Raw data:

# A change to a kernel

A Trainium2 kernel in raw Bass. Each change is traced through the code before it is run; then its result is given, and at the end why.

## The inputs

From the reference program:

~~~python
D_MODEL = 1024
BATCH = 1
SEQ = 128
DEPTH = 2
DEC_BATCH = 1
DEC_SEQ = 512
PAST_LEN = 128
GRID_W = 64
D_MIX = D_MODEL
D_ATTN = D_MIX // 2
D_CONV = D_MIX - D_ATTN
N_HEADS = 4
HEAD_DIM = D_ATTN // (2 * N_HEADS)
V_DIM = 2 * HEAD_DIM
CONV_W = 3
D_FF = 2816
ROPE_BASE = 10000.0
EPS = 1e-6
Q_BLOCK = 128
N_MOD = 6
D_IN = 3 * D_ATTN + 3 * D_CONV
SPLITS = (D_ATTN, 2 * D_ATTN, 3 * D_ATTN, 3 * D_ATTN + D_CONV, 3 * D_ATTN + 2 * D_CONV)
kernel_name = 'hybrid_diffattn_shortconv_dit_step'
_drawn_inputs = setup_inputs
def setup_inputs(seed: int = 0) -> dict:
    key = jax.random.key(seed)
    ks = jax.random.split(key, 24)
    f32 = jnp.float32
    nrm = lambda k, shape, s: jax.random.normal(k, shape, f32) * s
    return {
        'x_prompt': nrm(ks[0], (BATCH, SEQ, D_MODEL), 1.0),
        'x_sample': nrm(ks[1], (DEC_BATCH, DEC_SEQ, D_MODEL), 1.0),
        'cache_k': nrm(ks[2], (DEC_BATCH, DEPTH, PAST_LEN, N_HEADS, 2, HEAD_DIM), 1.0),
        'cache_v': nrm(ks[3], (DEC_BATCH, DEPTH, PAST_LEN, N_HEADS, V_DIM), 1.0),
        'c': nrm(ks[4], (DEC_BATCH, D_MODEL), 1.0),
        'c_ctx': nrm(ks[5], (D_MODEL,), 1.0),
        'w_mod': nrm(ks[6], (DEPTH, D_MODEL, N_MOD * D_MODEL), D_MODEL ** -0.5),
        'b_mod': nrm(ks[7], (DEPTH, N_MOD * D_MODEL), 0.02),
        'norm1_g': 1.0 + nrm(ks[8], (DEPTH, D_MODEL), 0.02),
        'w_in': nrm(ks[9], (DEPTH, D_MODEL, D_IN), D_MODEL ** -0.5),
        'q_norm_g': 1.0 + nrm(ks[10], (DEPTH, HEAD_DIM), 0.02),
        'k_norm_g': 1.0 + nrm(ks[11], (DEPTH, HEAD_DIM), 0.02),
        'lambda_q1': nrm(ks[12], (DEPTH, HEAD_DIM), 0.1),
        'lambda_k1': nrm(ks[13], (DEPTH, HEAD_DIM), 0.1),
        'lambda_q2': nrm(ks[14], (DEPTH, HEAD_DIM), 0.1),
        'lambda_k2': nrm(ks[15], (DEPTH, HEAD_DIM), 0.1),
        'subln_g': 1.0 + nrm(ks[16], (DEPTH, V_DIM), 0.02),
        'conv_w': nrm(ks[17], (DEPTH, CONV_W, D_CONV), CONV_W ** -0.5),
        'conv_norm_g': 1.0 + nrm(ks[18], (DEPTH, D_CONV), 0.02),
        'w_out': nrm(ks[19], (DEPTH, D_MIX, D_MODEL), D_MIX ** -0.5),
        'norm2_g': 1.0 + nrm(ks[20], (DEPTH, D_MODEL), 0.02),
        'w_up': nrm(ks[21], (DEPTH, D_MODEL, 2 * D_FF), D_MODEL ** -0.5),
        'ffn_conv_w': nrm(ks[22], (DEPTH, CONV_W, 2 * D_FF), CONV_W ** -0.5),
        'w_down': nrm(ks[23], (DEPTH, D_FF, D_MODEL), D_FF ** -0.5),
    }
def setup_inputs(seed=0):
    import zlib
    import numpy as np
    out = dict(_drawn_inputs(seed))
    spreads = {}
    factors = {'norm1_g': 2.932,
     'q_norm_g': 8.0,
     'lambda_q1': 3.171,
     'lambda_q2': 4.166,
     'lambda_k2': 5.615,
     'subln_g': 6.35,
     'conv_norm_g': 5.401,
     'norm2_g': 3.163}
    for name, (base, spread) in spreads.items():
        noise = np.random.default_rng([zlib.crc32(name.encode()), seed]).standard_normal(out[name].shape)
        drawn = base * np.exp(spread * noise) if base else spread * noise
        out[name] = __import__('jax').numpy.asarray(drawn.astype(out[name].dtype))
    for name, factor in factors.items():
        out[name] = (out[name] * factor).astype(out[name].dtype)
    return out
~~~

What is needed: Each line of the material above is to be retyped verbatim.

Response:
# A change to a kernel

A Trainium2 kernel in raw Bass. Each change is traced through the code before it is run; then its result is given, and at the end why.

## The inputs

From the reference program:

~~~python
D_MODEL = 1024
BATCH = 1
SEQ = 128
DEPTH = 2
DEC_BATCH = 1
DEC_SEQ = 512
PAST_LEN = 128
GRID_W = 64
D_MIX = D_MODEL
D_ATTN = D_MIX // 2
D_CONV = D_MIX - D_ATTN
N_HEADS = 4
HEAD_DIM = D_ATTN // (2 * N_HEADS)
V_DIM = 2 * HEAD_DIM
CONV_W = 3
D_FF = 2816
ROPE_BASE = 10000.0
EPS = 1e-6
Q_BLOCK = 128
N_MOD = 6
D_IN = 3 * D_ATTN + 3 * D_CONV
SPLITS = (D_ATTN, 2 * D_ATTN, 3 * D_ATTN, 3 * D_ATTN + D_CONV, 3 * D_ATTN + 2 * D_CONV)
kernel_name = 'hybrid_diffattn_shortconv_dit_step'
_drawn_inputs = setup_inputs
def setup_inputs(seed: int = 0) -> dict:
    key = jax.random.key(seed)
    ks = jax.random.split(key, 24)
    f32 = jnp.float32
    nrm = lambda k, shape, s: jax.random.normal(k, shape, f32) * s
    return {
        'x_prompt': nrm(ks[0], (BATCH, SEQ, D_MODEL), 1.0),
        'x_sample': nrm(ks[1], (DEC_BATCH, DEC_SEQ, D_MODEL), 1.0),
        'cache_k': nrm(ks[2], (DEC_BATCH, DEPTH, PAST_LEN, N_HEADS, 2, HEAD_DIM), 1.0),
        'cache_v': nrm(ks[3], (DEC_BATCH, DEPTH, PAST_LEN, N_HEADS, V_DIM), 1.0),
        'c': nrm(ks[4], (DEC_BATCH, D_MODEL), 1.0),
        'c_ctx': nrm(ks[5], (D_MODEL,), 1.0),
        'w_mod': nrm(ks[6], (DEPTH, D_MODEL, N_MOD * D_MODEL), D_MODEL ** -0.5),
        'b_mod': nrm(ks[7], (DEPTH, N_MOD * D_MODEL), 0.02),
        'norm1_g': 1.0 + nrm(ks[8], (DEPTH, D_MODEL), 0.02),
        'w_in': nrm(ks[9], (DEPTH, D_MODEL, D_IN), D_MODEL ** -0.5),
        'q_norm_g': 1.0 + nrm(ks[10], (DEPTH, HEAD_DIM), 0.02),
        'k_norm_g': 1.0 + nrm(ks[11], (DEPTH, HEAD_DIM), 0.02),
        'lambda_q1': nrm(ks[12], (DEPTH, HEAD_DIM), 0.1),
        'lambda_k1': nrm(ks[13], (DEPTH, HEAD_DIM), 0.1),
        'lambda_q2': nrm(ks[14], (DEPTH, HEAD_DIM), 0.1),
        'lambda_k2': nrm(ks[15], (DEPTH, HEAD_DIM), 0.1),
        'subln_g': 1.0 + nrm(ks[16], (DEPTH, V_DIM), 0.02),
        'conv_w': nrm(ks[17], (DEPTH, CONV_W, D_CONV), CONV_W ** -0.5),
        'conv_norm_g': 1.0 + nrm(ks[18], (DEPTH, D_CONV), 0.02),
        'w_out': nrm(ks[19], (DEPTH, D_MIX, D_MODEL), D_MIX ** -0.5),
        'norm2_g': 1.0 + nrm(ks[20], (DEPTH, D_MODEL), 0.02),
        'w_up': nrm(ks[21], (DEPTH, D_MODEL, 2 * D_FF), D_MODEL ** -0.5),
        'ffn_conv_w': nrm(ks[22], (DEPTH, CONV_W, 2 * D_FF), CONV_W ** -0.5),
        'w_down': nrm(ks[23], (DEPTH, D_FF, D_MODEL), D_FF ** -0.5),
    }
def setup_inputs(seed=0):
    import zlib
    import numpy as np
    out = dict(_drawn_inputs(seed))
    spreads = {}
    factors = {'norm1_g': 2.932,
     'q_norm_g': 8.0,
     'lambda_q1': 3.171,
     'lambda_q2': 4.166,
     'lambda_k2': 5.615,
     'subln_g': 6.35,
     'conv_norm_g': 5.401,
     'norm2_g': 3.163}
    for name, (base, spread) in spreads.items():
        noise = np.random.default_rng([zlib.crc32(name.encode()), seed]).standard_normal(out[name].shape)
        drawn = base * np.exp(spread * noise) if base else spread * noise
        out[name] = __import__('jax').numpy.asarray(drawn.astype(out[name].dtype))
    for name, factor in factors.items():
        out[name] = (out[name] * factor).astype(out[name].dtype)
    return out
~~~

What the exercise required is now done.